• **Exercise requirements**
Beneath this line are the data; copy exactly the part of them that opens with the line containing "# ... lines 763 to 774 left out" and closes with the line containing "for i, (of_k, of_v)", and only that part.

━━━━━ Supplied records ━━━━━

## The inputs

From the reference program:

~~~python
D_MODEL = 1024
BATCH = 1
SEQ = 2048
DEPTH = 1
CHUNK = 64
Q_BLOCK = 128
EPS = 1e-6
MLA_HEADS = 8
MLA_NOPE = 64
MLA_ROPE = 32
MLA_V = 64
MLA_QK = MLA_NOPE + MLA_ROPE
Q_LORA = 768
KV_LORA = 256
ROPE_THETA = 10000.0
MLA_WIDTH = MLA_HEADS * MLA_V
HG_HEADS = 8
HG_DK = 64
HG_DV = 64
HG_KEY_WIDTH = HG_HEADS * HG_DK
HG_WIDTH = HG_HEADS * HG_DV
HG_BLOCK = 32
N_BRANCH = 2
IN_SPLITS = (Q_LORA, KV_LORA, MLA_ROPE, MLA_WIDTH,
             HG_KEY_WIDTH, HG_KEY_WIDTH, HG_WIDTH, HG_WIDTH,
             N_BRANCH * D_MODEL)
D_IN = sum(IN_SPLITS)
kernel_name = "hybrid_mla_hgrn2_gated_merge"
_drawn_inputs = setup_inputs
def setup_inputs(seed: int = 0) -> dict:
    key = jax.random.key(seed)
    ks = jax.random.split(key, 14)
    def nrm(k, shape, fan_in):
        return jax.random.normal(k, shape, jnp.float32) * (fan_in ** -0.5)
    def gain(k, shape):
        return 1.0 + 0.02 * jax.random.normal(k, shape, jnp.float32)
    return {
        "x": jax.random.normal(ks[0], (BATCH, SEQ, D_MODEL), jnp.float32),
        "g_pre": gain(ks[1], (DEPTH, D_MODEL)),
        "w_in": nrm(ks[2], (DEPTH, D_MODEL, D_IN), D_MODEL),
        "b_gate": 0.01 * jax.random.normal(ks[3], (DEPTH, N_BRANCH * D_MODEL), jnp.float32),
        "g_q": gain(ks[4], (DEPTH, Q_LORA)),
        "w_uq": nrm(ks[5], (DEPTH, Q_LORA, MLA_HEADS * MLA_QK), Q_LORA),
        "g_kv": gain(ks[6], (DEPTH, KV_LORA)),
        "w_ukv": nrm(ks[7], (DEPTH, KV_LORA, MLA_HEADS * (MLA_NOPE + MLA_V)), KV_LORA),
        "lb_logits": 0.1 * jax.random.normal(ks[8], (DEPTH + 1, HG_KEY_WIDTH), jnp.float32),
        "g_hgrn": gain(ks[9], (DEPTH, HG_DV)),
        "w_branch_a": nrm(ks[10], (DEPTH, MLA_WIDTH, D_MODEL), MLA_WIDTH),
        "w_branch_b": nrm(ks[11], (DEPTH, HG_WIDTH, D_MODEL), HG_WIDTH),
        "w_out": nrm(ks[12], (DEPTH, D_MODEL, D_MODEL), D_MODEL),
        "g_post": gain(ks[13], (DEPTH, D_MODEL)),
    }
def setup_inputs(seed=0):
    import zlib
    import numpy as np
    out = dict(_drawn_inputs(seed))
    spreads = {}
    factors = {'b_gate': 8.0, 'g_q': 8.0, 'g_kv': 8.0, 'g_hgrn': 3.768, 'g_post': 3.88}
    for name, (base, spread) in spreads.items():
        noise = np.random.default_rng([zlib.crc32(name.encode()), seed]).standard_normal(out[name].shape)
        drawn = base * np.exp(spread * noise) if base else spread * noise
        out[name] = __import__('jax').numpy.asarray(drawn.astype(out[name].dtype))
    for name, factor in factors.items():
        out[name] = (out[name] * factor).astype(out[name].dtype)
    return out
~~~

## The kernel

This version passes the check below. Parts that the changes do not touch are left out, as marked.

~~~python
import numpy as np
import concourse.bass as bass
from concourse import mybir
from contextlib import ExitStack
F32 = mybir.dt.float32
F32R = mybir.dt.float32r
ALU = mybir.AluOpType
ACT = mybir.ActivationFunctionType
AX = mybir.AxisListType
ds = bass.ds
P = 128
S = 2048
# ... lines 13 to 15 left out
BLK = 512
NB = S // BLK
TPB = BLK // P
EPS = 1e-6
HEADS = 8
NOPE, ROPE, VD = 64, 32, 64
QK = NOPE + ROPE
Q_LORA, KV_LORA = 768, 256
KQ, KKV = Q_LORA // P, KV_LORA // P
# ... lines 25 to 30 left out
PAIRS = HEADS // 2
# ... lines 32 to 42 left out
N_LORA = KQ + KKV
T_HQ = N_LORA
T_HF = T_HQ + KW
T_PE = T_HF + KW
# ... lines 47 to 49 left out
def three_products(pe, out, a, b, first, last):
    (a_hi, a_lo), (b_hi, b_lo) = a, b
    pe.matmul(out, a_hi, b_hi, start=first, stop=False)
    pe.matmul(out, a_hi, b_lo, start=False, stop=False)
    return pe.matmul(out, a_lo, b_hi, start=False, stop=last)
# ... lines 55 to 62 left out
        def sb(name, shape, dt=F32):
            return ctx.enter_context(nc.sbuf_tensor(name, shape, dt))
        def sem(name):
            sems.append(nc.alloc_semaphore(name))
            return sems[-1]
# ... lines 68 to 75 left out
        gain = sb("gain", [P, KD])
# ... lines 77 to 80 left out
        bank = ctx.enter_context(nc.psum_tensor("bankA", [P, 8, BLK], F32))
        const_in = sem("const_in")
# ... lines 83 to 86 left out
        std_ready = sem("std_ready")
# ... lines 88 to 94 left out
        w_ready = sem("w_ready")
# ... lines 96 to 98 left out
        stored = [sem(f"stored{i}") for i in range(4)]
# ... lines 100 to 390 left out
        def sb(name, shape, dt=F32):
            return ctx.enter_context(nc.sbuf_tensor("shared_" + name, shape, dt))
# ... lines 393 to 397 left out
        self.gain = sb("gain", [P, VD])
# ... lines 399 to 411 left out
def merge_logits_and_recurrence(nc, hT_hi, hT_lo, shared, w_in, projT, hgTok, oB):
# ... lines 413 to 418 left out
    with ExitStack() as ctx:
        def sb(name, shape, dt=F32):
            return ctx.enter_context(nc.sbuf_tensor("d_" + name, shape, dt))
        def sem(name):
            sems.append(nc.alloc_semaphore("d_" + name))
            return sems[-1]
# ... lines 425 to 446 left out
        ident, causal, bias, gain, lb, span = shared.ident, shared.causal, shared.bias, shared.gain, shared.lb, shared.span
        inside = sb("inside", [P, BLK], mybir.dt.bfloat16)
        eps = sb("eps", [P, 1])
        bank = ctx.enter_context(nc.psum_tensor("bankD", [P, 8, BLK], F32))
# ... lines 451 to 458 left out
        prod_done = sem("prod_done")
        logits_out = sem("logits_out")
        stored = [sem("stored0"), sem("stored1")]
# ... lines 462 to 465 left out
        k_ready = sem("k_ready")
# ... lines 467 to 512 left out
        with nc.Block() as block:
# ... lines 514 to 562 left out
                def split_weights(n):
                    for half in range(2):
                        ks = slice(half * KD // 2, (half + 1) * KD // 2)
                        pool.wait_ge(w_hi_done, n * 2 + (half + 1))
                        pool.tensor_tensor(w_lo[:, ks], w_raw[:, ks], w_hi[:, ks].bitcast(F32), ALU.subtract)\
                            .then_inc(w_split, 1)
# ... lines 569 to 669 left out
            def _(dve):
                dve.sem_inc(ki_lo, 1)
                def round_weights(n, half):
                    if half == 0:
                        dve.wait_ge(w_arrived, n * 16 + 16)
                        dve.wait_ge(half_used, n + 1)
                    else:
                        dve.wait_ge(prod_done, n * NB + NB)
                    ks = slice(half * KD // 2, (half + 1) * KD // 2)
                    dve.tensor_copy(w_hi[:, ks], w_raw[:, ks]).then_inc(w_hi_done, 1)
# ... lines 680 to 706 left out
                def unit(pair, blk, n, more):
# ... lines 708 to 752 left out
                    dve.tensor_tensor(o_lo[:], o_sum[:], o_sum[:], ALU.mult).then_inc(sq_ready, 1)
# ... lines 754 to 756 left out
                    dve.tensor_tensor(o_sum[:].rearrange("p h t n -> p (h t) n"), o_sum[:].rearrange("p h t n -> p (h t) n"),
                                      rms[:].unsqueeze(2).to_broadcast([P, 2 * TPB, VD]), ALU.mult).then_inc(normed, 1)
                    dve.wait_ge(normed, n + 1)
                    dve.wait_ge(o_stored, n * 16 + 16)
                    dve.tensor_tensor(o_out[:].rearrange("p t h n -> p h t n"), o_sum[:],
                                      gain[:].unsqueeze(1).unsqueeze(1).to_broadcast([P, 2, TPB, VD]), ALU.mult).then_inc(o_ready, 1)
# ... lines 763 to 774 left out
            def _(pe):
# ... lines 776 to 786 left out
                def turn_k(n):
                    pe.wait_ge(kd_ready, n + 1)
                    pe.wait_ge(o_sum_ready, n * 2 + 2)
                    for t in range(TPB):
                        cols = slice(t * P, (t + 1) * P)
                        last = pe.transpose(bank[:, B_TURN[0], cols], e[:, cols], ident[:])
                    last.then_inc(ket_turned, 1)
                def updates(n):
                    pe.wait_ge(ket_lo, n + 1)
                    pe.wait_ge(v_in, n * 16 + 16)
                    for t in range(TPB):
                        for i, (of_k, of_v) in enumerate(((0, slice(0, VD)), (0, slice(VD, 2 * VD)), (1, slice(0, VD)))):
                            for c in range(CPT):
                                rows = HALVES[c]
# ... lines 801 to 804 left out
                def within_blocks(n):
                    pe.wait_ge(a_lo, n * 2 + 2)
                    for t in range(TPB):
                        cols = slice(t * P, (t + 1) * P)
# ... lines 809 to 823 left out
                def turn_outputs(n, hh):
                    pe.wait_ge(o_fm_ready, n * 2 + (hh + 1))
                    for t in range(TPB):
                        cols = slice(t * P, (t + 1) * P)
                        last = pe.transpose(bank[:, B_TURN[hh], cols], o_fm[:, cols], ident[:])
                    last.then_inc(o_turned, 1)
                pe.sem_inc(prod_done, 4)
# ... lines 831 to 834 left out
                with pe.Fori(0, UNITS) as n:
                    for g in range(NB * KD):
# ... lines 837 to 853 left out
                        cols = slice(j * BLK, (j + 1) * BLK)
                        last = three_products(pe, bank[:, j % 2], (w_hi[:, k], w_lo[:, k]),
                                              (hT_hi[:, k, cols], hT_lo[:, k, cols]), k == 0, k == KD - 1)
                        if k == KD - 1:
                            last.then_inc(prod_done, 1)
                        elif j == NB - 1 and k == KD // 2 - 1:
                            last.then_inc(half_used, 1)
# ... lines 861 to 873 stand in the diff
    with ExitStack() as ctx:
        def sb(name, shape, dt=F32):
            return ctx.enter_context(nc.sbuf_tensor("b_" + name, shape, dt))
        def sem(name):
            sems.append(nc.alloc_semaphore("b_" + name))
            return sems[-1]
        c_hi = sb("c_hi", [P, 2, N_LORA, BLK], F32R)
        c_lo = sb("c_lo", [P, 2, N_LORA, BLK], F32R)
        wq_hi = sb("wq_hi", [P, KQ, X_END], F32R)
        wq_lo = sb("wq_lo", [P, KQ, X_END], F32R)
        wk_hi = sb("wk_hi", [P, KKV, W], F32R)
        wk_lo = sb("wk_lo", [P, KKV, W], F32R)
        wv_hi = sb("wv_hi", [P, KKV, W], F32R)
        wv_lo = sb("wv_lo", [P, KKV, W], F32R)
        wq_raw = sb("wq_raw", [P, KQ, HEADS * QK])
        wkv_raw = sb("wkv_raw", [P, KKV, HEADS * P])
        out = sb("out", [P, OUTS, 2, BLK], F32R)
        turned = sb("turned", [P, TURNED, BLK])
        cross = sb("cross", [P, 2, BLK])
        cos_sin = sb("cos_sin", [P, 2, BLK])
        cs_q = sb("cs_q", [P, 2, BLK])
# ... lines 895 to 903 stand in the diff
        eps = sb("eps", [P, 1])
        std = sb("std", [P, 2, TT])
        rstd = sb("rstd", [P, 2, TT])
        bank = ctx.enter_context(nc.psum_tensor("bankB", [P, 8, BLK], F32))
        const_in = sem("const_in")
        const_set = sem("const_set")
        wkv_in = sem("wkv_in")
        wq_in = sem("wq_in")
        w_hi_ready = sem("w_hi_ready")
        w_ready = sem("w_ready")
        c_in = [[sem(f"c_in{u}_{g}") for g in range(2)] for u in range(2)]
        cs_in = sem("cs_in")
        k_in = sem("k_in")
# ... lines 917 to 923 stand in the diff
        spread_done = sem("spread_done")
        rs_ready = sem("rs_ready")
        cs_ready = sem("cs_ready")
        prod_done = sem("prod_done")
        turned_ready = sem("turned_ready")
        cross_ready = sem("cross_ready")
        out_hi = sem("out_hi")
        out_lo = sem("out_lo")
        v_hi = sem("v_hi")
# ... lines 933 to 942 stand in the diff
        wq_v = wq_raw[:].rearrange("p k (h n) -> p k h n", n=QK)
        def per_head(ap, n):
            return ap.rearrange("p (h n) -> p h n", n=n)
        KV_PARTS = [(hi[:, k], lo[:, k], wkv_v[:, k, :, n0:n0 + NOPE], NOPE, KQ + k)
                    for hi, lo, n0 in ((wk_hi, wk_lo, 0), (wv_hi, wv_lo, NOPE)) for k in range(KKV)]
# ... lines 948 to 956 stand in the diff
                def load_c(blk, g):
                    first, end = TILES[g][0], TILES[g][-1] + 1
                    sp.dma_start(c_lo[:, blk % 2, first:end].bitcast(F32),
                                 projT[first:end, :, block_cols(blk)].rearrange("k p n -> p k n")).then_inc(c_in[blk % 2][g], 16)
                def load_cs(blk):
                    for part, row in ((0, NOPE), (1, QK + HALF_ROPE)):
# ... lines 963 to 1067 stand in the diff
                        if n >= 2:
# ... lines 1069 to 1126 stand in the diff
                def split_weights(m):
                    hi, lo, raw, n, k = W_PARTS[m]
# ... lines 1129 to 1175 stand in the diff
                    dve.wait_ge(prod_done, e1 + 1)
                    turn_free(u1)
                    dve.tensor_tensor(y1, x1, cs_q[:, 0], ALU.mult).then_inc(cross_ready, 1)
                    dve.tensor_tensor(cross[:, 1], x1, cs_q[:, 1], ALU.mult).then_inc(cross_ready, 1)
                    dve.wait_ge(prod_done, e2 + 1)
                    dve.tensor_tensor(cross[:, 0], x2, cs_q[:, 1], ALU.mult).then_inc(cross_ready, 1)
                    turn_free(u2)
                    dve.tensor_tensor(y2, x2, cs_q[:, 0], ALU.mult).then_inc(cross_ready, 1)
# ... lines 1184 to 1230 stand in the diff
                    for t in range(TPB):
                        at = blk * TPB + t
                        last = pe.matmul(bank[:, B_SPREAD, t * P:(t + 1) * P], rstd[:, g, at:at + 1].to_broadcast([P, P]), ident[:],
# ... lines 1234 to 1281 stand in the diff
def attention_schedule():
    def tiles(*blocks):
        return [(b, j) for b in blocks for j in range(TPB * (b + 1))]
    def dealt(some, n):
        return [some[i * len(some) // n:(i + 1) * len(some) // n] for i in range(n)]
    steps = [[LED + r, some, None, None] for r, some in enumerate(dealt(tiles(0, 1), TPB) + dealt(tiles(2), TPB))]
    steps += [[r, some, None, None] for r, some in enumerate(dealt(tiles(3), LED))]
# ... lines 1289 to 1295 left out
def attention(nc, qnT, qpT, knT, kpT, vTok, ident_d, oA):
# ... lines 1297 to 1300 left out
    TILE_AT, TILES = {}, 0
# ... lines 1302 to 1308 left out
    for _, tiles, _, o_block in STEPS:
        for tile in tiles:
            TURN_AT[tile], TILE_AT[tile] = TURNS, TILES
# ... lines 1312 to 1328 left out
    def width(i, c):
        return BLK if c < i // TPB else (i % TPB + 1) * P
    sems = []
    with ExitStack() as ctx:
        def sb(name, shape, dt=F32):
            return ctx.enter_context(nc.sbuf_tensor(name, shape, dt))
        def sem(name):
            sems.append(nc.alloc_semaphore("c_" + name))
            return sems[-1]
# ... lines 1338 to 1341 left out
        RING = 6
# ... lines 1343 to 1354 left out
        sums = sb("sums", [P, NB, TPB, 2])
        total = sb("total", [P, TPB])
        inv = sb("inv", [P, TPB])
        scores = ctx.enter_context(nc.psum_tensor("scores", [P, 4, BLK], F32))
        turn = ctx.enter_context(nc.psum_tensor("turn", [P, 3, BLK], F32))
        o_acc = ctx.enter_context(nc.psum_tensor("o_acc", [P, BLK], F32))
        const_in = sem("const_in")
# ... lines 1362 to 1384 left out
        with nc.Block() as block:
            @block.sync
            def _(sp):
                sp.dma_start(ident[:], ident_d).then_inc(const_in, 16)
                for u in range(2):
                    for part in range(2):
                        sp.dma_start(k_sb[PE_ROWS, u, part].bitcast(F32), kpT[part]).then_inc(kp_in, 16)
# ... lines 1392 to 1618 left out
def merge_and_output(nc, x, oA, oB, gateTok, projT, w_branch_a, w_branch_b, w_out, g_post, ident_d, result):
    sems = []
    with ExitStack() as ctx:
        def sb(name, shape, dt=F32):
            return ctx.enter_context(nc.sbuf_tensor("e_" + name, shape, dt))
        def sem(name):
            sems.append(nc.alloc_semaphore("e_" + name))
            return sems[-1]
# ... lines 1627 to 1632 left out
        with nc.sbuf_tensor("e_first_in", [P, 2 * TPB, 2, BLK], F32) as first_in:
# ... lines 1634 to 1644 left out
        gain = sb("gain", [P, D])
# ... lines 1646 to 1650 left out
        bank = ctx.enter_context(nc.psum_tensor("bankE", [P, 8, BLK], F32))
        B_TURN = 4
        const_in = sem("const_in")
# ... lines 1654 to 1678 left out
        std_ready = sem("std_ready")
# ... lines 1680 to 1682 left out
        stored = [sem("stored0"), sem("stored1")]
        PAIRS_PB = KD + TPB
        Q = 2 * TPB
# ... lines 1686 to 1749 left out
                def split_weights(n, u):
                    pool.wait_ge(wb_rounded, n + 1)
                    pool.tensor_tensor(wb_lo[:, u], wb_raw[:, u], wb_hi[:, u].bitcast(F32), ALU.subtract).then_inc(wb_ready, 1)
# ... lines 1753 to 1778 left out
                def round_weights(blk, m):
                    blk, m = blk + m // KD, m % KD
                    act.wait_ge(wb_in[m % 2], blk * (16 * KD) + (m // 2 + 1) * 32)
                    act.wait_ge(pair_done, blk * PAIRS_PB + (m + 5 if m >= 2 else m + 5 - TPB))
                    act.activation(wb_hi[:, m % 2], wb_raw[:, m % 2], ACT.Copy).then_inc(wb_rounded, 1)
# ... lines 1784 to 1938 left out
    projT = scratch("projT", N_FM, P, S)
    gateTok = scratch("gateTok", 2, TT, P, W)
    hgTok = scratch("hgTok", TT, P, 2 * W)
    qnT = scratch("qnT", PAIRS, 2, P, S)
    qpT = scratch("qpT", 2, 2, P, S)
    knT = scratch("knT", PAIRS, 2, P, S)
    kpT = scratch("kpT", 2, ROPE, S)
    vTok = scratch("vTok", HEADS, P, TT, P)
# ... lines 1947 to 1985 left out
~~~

━━━━━

• **Task result**
# ... lines 763 to 774 left out
            def _(pe):
# ... lines 776 to 786 left out
                def turn_k(n):
                    pe.wait_ge(kd_ready, n + 1)
                    pe.wait_ge(o_sum_ready, n * 2 + 2)
                    for t in range(TPB):
                        cols = slice(t * P, (t + 1) * P)
                        last = pe.transpose(bank[:, B_TURN[0], cols], e[:, cols], ident[:])
                    last.then_inc(ket_turned, 1)
                def updates(n):
                    pe.wait_ge(ket_lo, n + 1)
                    pe.wait_ge(v_in, n * 16 + 16)
                    for t in range(TPB):
                        for i, (of_k, of_v) in enumerate(((0, slice(0, VD)), (0, slice(VD, 2 * VD)), (1, slice(0, VD)))):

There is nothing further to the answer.